EXERCISE DIRECTIONS
For the records below, report how many lines include the word "height". Only the number should appear.
▼▼▼
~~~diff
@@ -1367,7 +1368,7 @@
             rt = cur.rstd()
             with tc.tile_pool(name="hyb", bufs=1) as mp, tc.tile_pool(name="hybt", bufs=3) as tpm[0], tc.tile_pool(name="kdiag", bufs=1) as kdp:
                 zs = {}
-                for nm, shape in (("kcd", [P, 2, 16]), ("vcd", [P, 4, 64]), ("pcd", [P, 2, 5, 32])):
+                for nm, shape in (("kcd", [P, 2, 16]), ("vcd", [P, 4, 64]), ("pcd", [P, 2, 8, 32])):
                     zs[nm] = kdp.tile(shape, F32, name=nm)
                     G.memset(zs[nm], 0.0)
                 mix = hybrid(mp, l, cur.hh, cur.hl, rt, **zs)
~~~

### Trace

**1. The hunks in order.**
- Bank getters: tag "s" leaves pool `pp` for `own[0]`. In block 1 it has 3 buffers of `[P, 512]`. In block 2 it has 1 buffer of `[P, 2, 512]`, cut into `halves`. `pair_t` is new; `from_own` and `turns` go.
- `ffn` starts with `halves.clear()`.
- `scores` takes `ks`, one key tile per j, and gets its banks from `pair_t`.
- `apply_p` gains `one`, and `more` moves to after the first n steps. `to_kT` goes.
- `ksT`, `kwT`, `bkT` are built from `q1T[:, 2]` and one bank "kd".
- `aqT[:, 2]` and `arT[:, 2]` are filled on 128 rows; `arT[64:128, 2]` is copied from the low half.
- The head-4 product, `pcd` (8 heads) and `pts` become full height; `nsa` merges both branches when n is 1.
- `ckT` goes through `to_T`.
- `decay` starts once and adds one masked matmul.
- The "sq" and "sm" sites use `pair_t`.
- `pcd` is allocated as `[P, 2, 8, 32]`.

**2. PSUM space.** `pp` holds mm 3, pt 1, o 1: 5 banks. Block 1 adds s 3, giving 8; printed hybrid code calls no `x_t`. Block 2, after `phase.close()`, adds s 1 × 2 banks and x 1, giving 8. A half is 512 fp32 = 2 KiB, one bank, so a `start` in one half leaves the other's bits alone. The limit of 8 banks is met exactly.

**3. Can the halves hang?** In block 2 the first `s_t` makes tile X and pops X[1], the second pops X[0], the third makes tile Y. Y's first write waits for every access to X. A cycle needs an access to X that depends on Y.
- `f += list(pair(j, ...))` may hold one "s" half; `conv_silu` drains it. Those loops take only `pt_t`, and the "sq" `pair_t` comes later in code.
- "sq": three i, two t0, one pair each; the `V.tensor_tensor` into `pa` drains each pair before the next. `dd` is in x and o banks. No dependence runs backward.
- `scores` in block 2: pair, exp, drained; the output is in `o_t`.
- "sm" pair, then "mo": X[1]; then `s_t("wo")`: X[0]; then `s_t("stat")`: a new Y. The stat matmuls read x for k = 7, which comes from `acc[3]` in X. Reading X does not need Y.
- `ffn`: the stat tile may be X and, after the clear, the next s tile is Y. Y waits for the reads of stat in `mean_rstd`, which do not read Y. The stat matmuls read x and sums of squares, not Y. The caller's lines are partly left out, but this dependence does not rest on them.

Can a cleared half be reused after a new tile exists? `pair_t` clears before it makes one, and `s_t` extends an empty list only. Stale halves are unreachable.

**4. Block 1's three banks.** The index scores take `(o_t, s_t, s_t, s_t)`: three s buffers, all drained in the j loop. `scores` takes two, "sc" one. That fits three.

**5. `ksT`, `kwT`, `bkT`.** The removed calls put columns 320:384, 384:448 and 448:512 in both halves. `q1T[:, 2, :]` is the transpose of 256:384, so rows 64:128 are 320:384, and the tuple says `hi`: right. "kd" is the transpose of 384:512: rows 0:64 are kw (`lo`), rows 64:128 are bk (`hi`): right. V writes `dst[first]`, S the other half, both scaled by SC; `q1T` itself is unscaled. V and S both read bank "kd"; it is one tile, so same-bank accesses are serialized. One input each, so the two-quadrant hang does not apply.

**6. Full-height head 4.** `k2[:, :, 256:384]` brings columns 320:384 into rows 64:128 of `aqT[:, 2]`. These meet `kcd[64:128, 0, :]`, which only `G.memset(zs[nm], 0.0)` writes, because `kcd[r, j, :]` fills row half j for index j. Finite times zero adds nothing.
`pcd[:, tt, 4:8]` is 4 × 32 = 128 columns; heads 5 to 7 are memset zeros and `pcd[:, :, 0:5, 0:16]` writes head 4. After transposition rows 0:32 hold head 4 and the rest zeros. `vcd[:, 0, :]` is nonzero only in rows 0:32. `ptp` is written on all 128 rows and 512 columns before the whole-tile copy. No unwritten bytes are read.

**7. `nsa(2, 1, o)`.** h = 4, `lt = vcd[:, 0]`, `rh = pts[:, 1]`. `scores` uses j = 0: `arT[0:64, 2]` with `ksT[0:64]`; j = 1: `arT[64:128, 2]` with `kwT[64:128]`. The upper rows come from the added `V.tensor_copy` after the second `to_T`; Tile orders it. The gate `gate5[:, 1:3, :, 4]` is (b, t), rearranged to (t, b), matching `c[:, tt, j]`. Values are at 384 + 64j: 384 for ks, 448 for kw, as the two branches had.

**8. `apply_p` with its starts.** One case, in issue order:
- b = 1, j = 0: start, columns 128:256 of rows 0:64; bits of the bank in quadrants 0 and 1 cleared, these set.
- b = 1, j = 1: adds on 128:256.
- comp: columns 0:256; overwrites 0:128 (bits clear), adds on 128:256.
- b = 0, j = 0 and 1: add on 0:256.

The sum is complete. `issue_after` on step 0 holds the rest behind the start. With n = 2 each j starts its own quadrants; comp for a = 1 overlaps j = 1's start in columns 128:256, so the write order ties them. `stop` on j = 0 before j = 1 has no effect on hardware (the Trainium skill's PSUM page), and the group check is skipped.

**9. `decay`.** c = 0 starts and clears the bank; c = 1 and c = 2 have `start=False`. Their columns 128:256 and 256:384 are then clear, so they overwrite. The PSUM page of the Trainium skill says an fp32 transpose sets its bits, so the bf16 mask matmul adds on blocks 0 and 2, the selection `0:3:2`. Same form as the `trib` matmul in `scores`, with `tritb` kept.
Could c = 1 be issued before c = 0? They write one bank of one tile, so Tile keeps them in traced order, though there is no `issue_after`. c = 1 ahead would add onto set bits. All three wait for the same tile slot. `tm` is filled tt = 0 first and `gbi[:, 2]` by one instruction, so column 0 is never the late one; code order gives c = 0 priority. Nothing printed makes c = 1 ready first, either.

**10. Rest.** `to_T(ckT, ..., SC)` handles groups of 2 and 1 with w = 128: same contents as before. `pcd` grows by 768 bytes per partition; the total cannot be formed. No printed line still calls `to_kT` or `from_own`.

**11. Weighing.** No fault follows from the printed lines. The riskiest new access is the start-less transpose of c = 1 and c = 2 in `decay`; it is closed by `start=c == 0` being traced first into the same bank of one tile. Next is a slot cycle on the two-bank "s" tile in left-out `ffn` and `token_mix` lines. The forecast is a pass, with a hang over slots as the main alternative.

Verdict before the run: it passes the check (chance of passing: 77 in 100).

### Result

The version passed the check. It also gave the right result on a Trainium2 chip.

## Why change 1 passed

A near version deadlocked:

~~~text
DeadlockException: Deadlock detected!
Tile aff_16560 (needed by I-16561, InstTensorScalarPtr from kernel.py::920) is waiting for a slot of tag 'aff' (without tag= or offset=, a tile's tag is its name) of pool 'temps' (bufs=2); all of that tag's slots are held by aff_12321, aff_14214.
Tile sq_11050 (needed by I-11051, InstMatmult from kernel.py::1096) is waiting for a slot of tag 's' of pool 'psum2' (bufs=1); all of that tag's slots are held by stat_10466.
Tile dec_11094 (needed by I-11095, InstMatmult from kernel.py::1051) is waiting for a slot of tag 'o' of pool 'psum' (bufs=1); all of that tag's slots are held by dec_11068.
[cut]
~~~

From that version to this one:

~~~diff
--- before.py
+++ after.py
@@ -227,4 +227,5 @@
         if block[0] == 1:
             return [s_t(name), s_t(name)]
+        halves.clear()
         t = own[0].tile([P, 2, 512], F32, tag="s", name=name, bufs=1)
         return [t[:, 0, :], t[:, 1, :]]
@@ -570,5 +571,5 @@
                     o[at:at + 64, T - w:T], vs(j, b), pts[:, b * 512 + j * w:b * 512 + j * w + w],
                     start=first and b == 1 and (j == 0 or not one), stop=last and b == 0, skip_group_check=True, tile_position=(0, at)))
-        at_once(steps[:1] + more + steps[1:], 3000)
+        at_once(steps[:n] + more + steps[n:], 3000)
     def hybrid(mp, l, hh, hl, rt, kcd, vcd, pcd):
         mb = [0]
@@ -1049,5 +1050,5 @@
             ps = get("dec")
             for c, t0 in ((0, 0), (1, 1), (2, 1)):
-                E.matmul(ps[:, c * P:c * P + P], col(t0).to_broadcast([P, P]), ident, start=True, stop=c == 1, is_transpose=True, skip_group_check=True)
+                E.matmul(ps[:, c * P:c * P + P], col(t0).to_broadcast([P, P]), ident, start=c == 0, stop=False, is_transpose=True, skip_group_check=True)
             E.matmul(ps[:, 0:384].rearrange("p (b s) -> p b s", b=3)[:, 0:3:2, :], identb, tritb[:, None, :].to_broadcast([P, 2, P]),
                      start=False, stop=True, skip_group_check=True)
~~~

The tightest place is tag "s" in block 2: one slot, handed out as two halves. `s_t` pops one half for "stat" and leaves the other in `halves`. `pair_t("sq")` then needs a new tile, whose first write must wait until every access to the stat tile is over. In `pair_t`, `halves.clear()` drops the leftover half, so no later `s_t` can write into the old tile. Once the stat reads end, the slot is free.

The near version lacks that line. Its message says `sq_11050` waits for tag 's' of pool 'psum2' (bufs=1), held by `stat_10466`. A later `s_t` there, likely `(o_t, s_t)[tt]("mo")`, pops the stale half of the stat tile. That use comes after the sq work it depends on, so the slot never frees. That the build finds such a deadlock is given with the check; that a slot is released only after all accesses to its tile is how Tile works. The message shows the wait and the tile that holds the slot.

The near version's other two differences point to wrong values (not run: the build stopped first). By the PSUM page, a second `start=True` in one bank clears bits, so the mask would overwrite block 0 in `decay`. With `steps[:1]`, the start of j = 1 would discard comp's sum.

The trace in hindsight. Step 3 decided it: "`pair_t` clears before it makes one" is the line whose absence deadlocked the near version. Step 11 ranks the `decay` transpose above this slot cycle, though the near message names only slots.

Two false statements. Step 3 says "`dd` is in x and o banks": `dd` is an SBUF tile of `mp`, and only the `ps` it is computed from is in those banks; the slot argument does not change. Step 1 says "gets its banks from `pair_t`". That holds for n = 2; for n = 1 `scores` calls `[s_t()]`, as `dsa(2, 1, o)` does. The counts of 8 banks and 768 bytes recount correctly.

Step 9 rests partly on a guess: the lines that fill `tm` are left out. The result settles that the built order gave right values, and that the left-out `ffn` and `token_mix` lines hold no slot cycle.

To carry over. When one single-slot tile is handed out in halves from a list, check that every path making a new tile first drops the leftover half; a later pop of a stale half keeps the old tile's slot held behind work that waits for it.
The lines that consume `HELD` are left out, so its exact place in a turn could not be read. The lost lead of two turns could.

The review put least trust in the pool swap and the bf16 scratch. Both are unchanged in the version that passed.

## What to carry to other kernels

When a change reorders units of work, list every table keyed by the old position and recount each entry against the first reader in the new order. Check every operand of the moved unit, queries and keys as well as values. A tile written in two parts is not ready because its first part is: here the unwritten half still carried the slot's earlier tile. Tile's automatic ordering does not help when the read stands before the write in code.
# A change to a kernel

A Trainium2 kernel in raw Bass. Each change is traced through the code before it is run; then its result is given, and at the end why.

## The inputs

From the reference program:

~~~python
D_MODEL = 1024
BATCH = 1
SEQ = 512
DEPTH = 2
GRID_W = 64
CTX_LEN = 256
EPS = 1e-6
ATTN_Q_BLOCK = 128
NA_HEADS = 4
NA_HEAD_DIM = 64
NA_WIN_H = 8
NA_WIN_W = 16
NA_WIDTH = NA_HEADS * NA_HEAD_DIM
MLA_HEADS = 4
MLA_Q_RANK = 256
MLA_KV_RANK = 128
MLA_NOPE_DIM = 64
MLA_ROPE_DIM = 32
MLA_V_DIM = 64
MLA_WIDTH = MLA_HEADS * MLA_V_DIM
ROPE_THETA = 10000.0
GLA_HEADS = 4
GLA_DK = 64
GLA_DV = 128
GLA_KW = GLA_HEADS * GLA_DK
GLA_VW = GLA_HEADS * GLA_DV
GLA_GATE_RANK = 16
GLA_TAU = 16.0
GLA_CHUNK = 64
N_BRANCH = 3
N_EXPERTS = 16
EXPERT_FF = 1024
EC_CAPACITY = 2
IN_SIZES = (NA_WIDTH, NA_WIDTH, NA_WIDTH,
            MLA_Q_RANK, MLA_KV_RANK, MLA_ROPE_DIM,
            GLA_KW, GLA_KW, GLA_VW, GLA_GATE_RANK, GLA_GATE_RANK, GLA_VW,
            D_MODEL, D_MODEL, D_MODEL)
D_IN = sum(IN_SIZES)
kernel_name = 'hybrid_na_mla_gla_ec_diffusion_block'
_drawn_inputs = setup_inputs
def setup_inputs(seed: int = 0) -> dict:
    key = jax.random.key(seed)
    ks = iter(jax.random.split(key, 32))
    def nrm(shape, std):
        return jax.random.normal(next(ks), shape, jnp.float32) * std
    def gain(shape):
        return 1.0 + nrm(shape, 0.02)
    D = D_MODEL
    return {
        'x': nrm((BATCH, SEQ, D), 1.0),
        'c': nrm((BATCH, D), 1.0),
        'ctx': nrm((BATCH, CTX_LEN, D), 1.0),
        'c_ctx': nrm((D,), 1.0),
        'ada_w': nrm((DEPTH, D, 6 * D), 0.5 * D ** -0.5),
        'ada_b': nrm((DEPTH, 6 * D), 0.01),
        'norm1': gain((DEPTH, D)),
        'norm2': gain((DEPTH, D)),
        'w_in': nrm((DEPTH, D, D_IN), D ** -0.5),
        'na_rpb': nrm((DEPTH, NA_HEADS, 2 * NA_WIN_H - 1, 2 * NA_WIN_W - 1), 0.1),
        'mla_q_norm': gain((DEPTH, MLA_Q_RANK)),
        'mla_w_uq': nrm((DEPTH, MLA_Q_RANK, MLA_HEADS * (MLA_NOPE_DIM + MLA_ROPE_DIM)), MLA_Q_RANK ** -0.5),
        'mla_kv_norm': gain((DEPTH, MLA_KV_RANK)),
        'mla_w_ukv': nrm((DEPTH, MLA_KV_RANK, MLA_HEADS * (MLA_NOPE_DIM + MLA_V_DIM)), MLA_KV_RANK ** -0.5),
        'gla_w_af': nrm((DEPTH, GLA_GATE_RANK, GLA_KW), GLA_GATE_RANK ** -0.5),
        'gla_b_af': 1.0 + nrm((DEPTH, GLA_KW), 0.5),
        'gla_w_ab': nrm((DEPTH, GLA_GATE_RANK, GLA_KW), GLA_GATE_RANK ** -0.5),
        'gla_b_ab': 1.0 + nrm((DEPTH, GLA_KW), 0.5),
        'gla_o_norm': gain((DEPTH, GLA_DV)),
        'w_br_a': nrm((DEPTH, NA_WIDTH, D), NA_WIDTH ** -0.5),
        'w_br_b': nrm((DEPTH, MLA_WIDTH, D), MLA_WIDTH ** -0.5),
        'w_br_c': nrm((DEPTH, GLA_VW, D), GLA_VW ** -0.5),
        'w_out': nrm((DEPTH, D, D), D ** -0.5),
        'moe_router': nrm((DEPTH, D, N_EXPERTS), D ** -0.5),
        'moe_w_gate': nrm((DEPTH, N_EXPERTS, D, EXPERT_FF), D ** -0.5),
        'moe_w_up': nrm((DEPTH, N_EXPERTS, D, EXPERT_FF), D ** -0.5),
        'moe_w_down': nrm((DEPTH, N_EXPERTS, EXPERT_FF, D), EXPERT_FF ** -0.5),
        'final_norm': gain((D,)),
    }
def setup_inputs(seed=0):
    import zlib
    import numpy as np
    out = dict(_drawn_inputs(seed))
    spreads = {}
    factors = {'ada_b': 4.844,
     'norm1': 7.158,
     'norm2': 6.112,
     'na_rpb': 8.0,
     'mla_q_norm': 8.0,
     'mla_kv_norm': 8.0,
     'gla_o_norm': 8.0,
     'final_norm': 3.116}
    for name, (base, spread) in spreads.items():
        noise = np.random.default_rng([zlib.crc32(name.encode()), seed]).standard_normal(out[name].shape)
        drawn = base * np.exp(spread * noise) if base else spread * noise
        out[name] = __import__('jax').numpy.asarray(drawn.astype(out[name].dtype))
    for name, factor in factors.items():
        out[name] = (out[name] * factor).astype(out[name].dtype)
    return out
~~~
▲▲▲
RESPONSE TO THE EXERCISE
2